*** DATA PROVIDED ***

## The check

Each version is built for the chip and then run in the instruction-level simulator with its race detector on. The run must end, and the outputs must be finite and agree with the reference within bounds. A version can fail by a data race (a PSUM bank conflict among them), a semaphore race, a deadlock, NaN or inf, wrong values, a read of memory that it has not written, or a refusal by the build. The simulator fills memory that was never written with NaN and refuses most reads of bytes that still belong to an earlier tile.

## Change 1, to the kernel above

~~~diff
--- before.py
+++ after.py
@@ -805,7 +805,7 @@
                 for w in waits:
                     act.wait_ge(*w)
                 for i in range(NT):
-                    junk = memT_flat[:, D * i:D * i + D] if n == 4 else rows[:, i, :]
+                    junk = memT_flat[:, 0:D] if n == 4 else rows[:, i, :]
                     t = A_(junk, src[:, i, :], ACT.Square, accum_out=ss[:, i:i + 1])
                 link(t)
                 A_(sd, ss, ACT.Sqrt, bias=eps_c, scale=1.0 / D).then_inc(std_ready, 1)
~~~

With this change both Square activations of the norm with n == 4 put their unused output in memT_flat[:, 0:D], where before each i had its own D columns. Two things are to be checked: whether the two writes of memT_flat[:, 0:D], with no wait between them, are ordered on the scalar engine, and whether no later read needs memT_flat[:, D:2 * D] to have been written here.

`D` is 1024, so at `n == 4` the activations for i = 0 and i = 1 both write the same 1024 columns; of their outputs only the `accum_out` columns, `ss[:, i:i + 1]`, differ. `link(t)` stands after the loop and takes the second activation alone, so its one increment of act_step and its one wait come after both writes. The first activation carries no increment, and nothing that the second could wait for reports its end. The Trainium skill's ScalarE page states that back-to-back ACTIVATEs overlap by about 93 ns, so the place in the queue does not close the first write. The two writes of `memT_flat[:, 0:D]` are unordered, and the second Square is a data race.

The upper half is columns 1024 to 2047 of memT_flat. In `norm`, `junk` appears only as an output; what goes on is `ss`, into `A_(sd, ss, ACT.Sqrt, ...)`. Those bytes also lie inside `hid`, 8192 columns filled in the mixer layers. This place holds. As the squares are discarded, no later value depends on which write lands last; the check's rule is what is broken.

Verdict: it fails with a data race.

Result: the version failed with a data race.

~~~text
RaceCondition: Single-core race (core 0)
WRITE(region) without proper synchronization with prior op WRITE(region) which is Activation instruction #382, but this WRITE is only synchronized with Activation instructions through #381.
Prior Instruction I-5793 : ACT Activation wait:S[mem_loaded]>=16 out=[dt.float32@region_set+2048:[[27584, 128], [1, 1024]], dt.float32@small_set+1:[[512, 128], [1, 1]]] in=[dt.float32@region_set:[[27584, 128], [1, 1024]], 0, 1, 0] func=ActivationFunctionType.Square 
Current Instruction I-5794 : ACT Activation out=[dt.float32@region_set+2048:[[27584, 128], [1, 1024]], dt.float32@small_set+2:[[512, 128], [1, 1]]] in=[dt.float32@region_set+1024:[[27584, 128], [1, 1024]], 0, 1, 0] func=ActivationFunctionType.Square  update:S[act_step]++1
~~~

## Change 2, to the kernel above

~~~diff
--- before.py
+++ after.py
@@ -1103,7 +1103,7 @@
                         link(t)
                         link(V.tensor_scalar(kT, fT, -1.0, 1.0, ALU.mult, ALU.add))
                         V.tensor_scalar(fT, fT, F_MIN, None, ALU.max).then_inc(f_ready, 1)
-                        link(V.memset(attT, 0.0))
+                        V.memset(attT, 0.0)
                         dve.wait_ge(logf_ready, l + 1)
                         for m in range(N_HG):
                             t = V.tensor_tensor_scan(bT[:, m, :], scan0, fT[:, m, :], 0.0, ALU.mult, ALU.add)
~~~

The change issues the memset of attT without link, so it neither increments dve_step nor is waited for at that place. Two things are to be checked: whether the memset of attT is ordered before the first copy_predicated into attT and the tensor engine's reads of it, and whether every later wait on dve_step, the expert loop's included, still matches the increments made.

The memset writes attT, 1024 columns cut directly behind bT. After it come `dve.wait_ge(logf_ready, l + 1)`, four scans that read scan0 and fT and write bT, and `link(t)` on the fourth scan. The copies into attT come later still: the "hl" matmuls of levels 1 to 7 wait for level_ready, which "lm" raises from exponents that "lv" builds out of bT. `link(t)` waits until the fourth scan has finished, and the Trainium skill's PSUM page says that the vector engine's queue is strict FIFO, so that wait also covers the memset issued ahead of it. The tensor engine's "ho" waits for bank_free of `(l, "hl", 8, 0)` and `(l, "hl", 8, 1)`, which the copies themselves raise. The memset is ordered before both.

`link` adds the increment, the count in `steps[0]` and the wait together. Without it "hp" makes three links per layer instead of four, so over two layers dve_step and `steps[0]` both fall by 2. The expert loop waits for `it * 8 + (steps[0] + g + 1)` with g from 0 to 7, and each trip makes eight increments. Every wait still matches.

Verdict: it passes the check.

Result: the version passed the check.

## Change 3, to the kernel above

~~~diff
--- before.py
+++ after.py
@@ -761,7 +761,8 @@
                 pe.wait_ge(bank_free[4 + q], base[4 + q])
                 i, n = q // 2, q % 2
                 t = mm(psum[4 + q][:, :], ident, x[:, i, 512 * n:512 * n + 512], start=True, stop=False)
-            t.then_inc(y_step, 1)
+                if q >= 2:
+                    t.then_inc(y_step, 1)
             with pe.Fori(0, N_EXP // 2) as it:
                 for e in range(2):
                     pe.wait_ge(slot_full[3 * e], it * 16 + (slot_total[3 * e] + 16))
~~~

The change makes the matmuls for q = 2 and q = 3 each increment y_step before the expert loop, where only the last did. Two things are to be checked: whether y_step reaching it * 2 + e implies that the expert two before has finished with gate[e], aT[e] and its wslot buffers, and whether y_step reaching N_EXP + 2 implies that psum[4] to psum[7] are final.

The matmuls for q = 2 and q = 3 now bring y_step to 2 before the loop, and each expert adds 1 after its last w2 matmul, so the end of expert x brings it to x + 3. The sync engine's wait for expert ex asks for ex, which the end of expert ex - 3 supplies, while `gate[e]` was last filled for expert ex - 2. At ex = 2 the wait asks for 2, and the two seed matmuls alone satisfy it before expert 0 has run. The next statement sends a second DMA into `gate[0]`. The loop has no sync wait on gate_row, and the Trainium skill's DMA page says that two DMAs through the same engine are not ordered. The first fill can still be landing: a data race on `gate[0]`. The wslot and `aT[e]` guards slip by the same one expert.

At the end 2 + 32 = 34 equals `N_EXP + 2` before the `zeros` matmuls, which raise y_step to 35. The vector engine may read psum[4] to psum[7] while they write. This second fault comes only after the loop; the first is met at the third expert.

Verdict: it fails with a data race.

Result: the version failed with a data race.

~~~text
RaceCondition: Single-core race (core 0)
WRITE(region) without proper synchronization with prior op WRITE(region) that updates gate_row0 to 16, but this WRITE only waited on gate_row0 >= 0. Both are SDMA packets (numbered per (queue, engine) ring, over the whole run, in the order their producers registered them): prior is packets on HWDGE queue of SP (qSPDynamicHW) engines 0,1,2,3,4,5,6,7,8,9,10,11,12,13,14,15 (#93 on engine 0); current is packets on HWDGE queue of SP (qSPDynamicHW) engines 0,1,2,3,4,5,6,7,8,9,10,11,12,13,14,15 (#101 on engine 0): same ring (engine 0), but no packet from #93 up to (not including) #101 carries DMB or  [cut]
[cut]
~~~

*** End of DATA PROVIDED ***

ACTION ITEM -
Copy from the entries only those lines that hold the word "above".

SOLVED EXERCISE -
## Change 1, to the kernel above
## Change 2, to the kernel above
## Change 3, to the kernel above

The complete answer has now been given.